**WORK ORDER**:
Only a number is wanted here: the count of lines in the entries below that include the word "names".

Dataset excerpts
--------------------
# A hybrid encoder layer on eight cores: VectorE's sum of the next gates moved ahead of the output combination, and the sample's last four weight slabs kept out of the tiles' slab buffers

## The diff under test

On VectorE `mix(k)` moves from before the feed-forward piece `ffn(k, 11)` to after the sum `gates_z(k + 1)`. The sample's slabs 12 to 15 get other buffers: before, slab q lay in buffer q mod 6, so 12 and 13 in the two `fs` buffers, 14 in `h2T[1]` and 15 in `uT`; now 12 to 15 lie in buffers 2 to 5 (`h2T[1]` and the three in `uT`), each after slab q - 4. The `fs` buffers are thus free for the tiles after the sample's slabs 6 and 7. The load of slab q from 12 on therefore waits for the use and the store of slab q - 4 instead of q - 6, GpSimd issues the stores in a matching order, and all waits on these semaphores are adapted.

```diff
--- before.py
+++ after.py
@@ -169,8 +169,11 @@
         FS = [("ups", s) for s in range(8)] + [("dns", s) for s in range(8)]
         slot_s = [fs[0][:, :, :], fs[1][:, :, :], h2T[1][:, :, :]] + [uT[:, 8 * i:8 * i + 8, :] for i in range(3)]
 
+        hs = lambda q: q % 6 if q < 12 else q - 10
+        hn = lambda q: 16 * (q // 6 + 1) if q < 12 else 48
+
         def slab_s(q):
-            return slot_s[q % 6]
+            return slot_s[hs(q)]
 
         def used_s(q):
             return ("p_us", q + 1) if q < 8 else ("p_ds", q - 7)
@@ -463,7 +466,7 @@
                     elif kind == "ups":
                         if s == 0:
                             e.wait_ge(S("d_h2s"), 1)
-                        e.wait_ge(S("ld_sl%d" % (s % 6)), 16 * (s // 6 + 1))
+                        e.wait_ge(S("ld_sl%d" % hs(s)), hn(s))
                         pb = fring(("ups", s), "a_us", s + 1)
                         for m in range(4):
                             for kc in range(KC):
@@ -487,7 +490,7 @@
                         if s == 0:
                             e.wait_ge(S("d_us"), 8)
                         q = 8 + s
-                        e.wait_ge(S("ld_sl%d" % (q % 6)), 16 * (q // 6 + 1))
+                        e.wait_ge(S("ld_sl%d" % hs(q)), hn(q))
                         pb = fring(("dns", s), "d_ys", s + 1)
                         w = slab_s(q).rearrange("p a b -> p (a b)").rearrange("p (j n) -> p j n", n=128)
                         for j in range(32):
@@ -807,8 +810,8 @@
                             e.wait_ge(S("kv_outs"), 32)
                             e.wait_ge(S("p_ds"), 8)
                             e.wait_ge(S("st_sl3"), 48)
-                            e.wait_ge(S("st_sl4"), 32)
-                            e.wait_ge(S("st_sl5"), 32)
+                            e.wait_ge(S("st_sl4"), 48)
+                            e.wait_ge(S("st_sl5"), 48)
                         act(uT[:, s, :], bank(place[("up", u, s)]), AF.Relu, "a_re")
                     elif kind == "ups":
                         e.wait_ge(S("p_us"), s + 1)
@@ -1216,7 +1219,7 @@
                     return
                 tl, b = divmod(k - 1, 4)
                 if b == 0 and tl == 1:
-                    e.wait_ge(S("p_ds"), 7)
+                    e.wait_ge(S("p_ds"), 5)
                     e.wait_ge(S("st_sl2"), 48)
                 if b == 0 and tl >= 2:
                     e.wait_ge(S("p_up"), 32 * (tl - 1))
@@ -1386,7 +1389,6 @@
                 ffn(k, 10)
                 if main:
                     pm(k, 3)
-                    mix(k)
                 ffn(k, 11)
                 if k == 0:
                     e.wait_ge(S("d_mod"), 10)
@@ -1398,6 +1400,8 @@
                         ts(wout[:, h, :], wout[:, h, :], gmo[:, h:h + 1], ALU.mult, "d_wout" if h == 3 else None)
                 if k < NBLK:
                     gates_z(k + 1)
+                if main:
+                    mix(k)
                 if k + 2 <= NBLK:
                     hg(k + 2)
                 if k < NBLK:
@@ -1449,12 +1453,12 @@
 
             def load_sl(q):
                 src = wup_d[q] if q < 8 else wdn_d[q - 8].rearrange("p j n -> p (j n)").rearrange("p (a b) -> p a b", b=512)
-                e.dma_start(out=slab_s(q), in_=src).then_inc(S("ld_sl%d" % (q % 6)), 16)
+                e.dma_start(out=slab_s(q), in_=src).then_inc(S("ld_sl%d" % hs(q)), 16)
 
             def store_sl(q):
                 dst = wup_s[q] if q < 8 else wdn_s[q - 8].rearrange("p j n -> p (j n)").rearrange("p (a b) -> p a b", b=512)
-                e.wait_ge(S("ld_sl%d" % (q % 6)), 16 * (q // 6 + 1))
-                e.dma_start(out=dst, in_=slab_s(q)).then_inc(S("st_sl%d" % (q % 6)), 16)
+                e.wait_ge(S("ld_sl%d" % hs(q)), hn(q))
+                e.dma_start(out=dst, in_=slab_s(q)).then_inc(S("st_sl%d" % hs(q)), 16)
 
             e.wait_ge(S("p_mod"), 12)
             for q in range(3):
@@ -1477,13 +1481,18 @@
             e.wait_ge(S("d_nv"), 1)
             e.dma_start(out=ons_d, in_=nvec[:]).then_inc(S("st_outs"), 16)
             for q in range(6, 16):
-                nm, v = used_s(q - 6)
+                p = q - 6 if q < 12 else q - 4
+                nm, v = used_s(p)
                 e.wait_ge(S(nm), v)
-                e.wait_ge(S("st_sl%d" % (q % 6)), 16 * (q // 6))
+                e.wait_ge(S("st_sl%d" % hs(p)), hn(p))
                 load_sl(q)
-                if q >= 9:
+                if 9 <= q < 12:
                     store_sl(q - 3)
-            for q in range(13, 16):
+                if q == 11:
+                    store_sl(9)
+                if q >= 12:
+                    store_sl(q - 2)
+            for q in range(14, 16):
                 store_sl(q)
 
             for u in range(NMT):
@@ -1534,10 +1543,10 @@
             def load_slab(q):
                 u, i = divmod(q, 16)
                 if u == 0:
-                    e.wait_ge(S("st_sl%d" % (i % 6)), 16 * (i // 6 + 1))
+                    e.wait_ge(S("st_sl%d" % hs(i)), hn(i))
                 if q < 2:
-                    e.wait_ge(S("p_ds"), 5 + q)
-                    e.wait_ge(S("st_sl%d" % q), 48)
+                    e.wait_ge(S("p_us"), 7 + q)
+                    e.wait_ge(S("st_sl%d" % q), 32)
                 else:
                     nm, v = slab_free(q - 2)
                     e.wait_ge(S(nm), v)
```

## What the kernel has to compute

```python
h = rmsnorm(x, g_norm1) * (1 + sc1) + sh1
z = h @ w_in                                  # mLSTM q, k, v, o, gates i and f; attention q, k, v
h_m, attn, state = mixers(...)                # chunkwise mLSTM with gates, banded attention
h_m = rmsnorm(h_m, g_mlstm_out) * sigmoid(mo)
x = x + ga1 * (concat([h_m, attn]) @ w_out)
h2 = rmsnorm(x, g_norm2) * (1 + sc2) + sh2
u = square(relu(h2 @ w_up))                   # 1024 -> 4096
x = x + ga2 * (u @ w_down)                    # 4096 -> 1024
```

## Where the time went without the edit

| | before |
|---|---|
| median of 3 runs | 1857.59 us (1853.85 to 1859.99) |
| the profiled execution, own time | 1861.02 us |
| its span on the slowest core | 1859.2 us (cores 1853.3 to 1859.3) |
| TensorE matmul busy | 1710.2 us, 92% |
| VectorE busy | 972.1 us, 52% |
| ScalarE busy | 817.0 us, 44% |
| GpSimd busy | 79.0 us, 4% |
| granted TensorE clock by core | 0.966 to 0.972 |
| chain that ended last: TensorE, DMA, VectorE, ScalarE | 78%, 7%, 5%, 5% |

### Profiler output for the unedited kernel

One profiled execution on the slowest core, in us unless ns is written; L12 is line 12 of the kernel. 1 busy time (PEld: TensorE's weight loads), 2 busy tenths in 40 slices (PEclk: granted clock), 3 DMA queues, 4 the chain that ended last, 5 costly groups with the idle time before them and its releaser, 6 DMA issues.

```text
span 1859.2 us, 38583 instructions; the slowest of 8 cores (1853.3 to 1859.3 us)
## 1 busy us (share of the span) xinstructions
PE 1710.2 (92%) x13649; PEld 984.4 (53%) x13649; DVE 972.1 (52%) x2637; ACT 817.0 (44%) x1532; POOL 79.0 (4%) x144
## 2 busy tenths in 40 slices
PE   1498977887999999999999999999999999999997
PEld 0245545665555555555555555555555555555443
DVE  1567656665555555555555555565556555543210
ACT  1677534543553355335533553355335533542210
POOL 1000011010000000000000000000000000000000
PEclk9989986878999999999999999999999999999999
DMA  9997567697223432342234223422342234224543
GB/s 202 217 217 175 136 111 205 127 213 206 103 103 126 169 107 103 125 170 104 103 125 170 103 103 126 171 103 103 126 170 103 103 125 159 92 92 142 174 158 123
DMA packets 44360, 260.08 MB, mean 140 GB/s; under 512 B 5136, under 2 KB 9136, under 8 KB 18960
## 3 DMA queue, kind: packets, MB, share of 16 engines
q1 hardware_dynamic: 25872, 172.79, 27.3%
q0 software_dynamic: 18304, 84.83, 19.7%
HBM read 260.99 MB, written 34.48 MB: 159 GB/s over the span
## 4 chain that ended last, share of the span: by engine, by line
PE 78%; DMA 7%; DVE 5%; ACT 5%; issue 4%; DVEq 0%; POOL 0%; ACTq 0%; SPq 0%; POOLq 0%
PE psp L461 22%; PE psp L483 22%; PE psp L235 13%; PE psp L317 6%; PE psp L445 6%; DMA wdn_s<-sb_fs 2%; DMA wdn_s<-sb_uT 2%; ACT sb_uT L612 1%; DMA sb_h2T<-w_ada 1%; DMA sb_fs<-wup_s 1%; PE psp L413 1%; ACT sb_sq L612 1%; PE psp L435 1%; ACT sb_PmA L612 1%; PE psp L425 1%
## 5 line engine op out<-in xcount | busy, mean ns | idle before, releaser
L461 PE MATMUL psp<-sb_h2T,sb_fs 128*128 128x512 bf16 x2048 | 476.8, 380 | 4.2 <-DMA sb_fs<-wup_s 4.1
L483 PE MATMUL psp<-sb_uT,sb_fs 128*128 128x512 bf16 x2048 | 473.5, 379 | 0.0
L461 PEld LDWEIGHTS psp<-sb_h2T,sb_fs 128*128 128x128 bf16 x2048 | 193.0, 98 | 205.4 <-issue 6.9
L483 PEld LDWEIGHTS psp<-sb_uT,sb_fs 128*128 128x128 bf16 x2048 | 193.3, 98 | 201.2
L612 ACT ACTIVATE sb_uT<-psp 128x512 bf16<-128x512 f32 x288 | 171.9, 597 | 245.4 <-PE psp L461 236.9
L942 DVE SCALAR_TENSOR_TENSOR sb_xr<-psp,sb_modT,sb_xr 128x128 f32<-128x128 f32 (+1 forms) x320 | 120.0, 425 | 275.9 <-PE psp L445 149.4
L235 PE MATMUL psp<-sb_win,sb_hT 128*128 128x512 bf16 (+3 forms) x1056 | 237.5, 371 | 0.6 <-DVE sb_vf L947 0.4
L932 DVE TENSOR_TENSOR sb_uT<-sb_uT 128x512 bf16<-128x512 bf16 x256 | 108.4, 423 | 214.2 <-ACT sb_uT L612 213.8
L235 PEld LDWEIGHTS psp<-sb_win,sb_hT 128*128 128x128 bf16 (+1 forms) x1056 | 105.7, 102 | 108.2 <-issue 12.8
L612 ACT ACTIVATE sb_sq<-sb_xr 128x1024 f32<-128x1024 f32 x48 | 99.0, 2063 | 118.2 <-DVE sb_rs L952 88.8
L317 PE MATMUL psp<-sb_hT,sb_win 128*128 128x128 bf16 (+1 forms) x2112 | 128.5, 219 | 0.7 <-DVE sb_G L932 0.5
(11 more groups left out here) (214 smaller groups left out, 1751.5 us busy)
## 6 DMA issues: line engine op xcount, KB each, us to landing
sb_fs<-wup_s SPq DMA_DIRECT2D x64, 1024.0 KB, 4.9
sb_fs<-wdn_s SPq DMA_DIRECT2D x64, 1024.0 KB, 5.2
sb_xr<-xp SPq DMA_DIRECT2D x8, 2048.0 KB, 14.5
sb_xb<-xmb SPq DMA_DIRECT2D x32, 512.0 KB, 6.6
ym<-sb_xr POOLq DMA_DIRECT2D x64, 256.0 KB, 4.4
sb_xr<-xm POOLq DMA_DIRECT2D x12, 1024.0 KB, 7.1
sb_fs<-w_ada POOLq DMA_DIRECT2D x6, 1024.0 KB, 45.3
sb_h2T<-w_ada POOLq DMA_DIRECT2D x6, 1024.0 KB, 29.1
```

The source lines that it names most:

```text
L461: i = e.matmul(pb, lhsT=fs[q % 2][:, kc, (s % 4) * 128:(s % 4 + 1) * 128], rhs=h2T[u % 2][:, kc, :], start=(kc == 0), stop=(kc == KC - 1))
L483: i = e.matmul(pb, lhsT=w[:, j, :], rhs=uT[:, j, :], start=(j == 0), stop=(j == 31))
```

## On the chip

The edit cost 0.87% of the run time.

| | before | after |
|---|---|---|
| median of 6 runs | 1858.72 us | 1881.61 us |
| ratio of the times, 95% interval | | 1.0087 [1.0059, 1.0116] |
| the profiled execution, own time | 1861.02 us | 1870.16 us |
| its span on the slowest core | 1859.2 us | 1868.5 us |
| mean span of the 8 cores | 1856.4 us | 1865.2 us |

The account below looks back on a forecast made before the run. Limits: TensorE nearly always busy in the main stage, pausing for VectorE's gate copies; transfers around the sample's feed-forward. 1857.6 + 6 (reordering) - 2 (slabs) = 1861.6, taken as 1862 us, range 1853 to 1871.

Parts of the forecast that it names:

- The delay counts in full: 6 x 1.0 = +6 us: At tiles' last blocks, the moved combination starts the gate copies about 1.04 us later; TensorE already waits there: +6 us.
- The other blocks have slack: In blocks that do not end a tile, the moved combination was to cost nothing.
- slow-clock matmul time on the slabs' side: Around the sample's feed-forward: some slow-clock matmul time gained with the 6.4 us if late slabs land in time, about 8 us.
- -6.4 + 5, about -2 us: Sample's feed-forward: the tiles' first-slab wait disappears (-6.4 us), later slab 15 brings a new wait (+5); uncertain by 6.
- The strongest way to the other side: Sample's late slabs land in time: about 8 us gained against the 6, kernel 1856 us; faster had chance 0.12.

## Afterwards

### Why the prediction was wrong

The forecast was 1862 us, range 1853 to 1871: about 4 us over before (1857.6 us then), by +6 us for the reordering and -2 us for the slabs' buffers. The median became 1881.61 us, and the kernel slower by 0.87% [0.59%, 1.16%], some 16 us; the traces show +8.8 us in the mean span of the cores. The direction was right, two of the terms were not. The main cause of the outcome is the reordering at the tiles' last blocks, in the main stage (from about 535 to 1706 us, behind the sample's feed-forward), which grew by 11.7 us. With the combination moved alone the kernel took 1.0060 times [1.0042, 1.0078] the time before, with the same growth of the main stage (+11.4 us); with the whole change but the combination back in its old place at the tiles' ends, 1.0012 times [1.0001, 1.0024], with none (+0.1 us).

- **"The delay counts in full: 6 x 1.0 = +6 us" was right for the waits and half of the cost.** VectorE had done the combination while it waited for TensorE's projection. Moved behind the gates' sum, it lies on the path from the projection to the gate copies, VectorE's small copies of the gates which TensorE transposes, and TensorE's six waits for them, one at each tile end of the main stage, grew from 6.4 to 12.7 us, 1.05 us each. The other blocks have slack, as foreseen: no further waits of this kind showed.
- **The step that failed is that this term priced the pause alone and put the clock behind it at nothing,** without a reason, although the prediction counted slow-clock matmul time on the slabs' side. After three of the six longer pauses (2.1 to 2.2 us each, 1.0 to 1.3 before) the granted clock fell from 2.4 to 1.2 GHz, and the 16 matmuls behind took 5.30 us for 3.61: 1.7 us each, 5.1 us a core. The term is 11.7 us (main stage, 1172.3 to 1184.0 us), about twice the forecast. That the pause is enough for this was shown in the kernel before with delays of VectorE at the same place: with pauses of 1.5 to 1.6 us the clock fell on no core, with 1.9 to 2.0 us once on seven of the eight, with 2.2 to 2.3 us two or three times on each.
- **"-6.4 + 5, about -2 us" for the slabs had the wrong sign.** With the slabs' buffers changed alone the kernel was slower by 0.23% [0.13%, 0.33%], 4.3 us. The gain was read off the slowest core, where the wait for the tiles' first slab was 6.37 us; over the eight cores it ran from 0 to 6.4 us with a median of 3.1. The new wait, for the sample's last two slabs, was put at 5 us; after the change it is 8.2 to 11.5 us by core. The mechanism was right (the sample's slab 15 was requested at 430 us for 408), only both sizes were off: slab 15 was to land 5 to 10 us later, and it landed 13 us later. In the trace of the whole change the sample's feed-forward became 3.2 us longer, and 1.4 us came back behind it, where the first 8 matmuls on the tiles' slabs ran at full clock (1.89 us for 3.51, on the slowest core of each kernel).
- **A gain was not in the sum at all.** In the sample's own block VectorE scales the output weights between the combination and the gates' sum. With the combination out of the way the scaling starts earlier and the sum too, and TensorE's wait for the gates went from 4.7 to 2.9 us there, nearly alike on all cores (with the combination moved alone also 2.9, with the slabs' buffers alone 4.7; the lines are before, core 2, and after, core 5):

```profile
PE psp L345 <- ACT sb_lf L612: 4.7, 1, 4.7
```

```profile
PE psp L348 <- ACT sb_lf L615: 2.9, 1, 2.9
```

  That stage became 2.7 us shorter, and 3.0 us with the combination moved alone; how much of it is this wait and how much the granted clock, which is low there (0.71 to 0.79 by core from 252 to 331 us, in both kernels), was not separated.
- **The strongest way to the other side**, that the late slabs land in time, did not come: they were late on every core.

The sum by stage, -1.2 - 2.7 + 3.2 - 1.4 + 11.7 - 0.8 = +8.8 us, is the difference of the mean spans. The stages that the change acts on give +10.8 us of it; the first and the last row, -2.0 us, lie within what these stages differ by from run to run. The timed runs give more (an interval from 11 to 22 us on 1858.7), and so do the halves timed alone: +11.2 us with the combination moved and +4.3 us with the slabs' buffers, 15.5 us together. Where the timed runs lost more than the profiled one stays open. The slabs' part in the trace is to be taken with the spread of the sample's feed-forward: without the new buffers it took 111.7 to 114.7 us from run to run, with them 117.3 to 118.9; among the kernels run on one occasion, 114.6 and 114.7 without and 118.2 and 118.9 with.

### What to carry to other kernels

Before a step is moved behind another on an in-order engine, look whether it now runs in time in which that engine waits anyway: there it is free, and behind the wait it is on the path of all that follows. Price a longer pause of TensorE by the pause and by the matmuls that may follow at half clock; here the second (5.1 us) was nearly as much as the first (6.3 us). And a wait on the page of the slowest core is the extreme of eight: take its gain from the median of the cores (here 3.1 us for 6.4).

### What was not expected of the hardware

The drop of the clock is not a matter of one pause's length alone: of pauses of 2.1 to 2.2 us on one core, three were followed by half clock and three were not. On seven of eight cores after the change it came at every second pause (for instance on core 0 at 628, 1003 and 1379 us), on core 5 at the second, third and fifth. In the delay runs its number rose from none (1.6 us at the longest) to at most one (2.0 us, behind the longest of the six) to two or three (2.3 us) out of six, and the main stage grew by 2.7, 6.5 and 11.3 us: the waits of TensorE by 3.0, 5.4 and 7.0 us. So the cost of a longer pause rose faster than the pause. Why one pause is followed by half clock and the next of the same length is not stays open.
--------------------
**OUTPUT FOR THIS EXERCISE**:
2